## RECORDS TO USE

=== Section Start ===

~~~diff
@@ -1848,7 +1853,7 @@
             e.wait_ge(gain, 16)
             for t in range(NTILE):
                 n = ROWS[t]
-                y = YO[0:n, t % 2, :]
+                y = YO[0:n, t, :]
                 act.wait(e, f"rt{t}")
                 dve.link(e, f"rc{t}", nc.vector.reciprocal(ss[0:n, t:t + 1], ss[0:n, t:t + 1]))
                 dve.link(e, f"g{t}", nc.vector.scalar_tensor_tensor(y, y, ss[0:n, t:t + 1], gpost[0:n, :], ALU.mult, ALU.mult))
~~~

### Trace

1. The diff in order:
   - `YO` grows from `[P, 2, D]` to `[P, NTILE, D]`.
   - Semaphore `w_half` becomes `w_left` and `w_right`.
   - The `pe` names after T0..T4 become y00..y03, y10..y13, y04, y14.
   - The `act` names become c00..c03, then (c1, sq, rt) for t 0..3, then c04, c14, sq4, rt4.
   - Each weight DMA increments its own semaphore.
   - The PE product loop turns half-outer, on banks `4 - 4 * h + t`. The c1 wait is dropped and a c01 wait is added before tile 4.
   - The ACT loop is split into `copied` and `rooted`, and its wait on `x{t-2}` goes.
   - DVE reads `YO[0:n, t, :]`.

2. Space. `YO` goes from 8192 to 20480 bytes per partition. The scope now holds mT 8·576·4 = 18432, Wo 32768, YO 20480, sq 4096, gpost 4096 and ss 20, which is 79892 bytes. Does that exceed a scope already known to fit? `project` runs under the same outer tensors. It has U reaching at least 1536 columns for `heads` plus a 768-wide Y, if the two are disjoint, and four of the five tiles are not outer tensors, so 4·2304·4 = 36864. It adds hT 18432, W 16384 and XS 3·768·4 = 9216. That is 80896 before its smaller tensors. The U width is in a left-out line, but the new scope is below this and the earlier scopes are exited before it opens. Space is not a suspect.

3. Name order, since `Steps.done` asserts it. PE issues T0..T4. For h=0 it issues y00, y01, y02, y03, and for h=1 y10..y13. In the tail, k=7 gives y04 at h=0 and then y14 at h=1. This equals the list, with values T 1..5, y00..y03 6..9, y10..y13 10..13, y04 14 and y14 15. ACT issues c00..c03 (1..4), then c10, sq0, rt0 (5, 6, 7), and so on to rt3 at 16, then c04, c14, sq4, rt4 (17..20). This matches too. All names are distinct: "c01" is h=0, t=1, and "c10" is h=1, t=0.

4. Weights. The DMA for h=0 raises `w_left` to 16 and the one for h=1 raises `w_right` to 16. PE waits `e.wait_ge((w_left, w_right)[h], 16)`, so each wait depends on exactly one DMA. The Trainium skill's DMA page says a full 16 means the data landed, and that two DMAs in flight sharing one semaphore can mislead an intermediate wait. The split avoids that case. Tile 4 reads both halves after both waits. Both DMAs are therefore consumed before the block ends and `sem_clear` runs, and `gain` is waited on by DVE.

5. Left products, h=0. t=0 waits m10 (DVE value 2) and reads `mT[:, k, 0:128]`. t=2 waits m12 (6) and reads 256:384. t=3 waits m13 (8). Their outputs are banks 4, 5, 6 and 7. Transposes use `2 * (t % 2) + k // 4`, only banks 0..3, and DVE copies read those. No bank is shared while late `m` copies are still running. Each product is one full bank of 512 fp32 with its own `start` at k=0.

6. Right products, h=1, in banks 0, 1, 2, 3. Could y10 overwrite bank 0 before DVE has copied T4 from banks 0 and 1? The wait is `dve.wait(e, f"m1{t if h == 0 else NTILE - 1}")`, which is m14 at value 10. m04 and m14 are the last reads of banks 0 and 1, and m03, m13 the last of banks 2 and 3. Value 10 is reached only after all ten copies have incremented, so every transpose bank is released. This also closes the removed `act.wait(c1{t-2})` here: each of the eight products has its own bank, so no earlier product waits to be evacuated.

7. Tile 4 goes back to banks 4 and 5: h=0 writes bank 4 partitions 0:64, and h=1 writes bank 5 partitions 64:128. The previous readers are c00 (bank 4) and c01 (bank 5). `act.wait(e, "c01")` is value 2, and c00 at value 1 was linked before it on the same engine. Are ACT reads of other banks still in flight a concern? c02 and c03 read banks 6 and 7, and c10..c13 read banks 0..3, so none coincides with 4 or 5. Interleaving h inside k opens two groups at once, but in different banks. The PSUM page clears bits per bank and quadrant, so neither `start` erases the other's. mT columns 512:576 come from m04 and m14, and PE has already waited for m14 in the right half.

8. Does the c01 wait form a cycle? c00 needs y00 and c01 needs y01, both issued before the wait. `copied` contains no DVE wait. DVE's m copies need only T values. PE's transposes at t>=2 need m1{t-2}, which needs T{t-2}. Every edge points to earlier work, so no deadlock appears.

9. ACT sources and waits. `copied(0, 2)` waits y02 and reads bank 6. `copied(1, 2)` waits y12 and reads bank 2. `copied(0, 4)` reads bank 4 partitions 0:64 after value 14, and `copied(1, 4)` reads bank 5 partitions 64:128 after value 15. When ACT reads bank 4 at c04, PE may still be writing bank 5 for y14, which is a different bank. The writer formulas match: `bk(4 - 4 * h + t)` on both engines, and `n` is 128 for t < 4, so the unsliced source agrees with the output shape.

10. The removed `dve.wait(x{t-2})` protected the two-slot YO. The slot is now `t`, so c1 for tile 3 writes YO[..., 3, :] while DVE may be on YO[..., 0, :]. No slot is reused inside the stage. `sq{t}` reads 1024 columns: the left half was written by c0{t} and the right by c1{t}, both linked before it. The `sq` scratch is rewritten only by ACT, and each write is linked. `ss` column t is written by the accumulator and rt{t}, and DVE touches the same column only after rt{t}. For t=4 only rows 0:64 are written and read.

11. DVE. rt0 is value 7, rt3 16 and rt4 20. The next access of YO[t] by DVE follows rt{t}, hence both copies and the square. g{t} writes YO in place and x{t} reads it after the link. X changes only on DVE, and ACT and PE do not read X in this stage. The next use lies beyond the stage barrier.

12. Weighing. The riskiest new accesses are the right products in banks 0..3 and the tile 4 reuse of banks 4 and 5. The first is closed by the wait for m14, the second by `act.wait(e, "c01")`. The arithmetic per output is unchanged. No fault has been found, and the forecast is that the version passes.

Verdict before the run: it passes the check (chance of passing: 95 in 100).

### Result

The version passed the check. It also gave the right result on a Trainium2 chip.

=== Section End ===

## AIM OF THE EXERCISE
Please output each entry above exactly, leaving nothing out.

## EXERCISE OUTPUT
~~~diff
@@ -1848,7 +1853,7 @@
             e.wait_ge(gain, 16)
             for t in range(NTILE):
                 n = ROWS[t]
-                y = YO[0:n, t % 2, :]
+                y = YO[0:n, t, :]
                 act.wait(e, f"rt{t}")
                 dve.link(e, f"rc{t}", nc.vector.reciprocal(ss[0:n, t:t + 1], ss[0:n, t:t + 1]))
                 dve.link(e, f"g{t}", nc.vector.scalar_tensor_tensor(y, y, ss[0:n, t:t + 1], gpost[0:n, :], ALU.mult, ALU.mult))
~~~

### Trace

1. The diff in order:
   - `YO` grows from `[P, 2, D]` to `[P, NTILE, D]`.
   - Semaphore `w_half` becomes `w_left` and `w_right`.
   - The `pe` names after T0..T4 become y00..y03, y10..y13, y04, y14.
   - The `act` names become c00..c03, then (c1, sq, rt) for t 0..3, then c04, c14, sq4, rt4.
   - Each weight DMA increments its own semaphore.
   - The PE product loop turns half-outer, on banks `4 - 4 * h + t`. The c1 wait is dropped and a c01 wait is added before tile 4.
   - The ACT loop is split into `copied` and `rooted`, and its wait on `x{t-2}` goes.
   - DVE reads `YO[0:n, t, :]`.

2. Space. `YO` goes from 8192 to 20480 bytes per partition. The scope now holds mT 8·576·4 = 18432, Wo 32768, YO 20480, sq 4096, gpost 4096 and ss 20, which is 79892 bytes. Does that exceed a scope already known to fit? `project` runs under the same outer tensors. It has U reaching at least 1536 columns for `heads` plus a 768-wide Y, if the two are disjoint, and four of the five tiles are not outer tensors, so 4·2304·4 = 36864. It adds hT 18432, W 16384 and XS 3·768·4 = 9216. That is 80896 before its smaller tensors. The U width is in a left-out line, but the new scope is below this and the earlier scopes are exited before it opens. Space is not a suspect.

3. Name order, since `Steps.done` asserts it. PE issues T0..T4. For h=0 it issues y00, y01, y02, y03, and for h=1 y10..y13. In the tail, k=7 gives y04 at h=0 and then y14 at h=1. This equals the list, with values T 1..5, y00..y03 6..9, y10..y13 10..13, y04 14 and y14 15. ACT issues c00..c03 (1..4), then c10, sq0, rt0 (5, 6, 7), and so on to rt3 at 16, then c04, c14, sq4, rt4 (17..20). This matches too. All names are distinct: "c01" is h=0, t=1, and "c10" is h=1, t=0.

4. Weights. The DMA for h=0 raises `w_left` to 16 and the one for h=1 raises `w_right` to 16. PE waits `e.wait_ge((w_left, w_right)[h], 16)`, so each wait depends on exactly one DMA. The Trainium skill's DMA page says a full 16 means the data landed, and that two DMAs in flight sharing one semaphore can mislead an intermediate wait. The split avoids that case. Tile 4 reads both halves after both waits. Both DMAs are therefore consumed before the block ends and `sem_clear` runs, and `gain` is waited on by DVE.

5. Left products, h=0. t=0 waits m10 (DVE value 2) and reads `mT[:, k, 0:128]`. t=2 waits m12 (6) and reads 256:384. t=3 waits m13 (8). Their outputs are banks 4, 5, 6 and 7. Transposes use `2 * (t % 2) + k // 4`, only banks 0..3, and DVE copies read those. No bank is shared while late `m` copies are still running. Each product is one full bank of 512 fp32 with its own `start` at k=0.

6. Right products, h=1, in banks 0, 1, 2, 3. Could y10 overwrite bank 0 before DVE has copied T4 from banks 0 and 1? The wait is `dve.wait(e, f"m1{t if h == 0 else NTILE - 1}")`, which is m14 at value 10. m04 and m14 are the last reads of banks 0 and 1, and m03, m13 the last of banks 2 and 3. Value 10 is reached only after all ten copies have incremented, so every transpose bank is released. This also closes the removed `act.wait(c1{t-2})` here: each of the eight products has its own bank, so no earlier product waits to be evacuated.

7. Tile 4 goes back to banks 4 and 5: h=0 writes bank 4 partitions 0:64, and h=1 writes bank 5 partitions 64:128. The previous readers are c00 (bank 4) and c01 (bank 5). `act.wait(e, "c01")` is value 2, and c00 at value 1 was linked before it on the same engine. Are ACT reads of other banks still in flight a concern? c02 and c03 read banks 6 and 7, and c10..c13 read banks 0..3, so none coincides with 4 or 5. Interleaving h inside k opens two groups at once, but in different banks. The PSUM page clears bits per bank and quadrant, so neither `start` erases the other's. mT columns 512:576 come from m04 and m14, and PE has already waited for m14 in the right half.

8. Does the c01 wait form a cycle? c00 needs y00 and c01 needs y01, both issued before the wait. `copied` contains no DVE wait. DVE's m copies need only T values. PE's transposes at t>=2 need m1{t-2}, which needs T{t-2}. Every edge points to earlier work, so no deadlock appears.

9. ACT sources and waits. `copied(0, 2)` waits y02 and reads bank 6. `copied(1, 2)` waits y12 and reads bank 2. `copied(0, 4)` reads bank 4 partitions 0:64 after value 14, and `copied(1, 4)` reads bank 5 partitions 64:128 after value 15. When ACT reads bank 4 at c04, PE may still be writing bank 5 for y14, which is a different bank. The writer formulas match: `bk(4 - 4 * h + t)` on both engines, and `n` is 128 for t < 4, so the unsliced source agrees with the output shape.

10. The removed `dve.wait(x{t-2})` protected the two-slot YO. The slot is now `t`, so c1 for tile 3 writes YO[..., 3, :] while DVE may be on YO[..., 0, :]. No slot is reused inside the stage. `sq{t}` reads 1024 columns: the left half was written by c0{t} and the right by c1{t}, both linked before it. The `sq` scratch is rewritten only by ACT, and each write is linked. `ss` column t is written by the accumulator and rt{t}, and DVE touches the same column only after rt{t}. For t=4 only rows 0:64 are written and read.

11. DVE. rt0 is value 7, rt3 16 and rt4 20. The next access of YO[t] by DVE follows rt{t}, hence both copies and the square. g{t} writes YO in place and x{t} reads it after the link. X changes only on DVE, and ACT and PE do not read X in this stage. The next use lies beyond the stage barrier.

12. Weighing. The riskiest new accesses are the right products in banks 0..3 and the tile 4 reuse of banks 4 and 5. The first is closed by the wait for m14, the second by `act.wait(e, "c01")`. The arithmetic per output is unchanged. No fault has been found, and the forecast is that the version passes.

Verdict before the run: it passes the check (chance of passing: 95 in 100).

### Result

The version passed the check. It also gave the right result on a Trainium2 chip.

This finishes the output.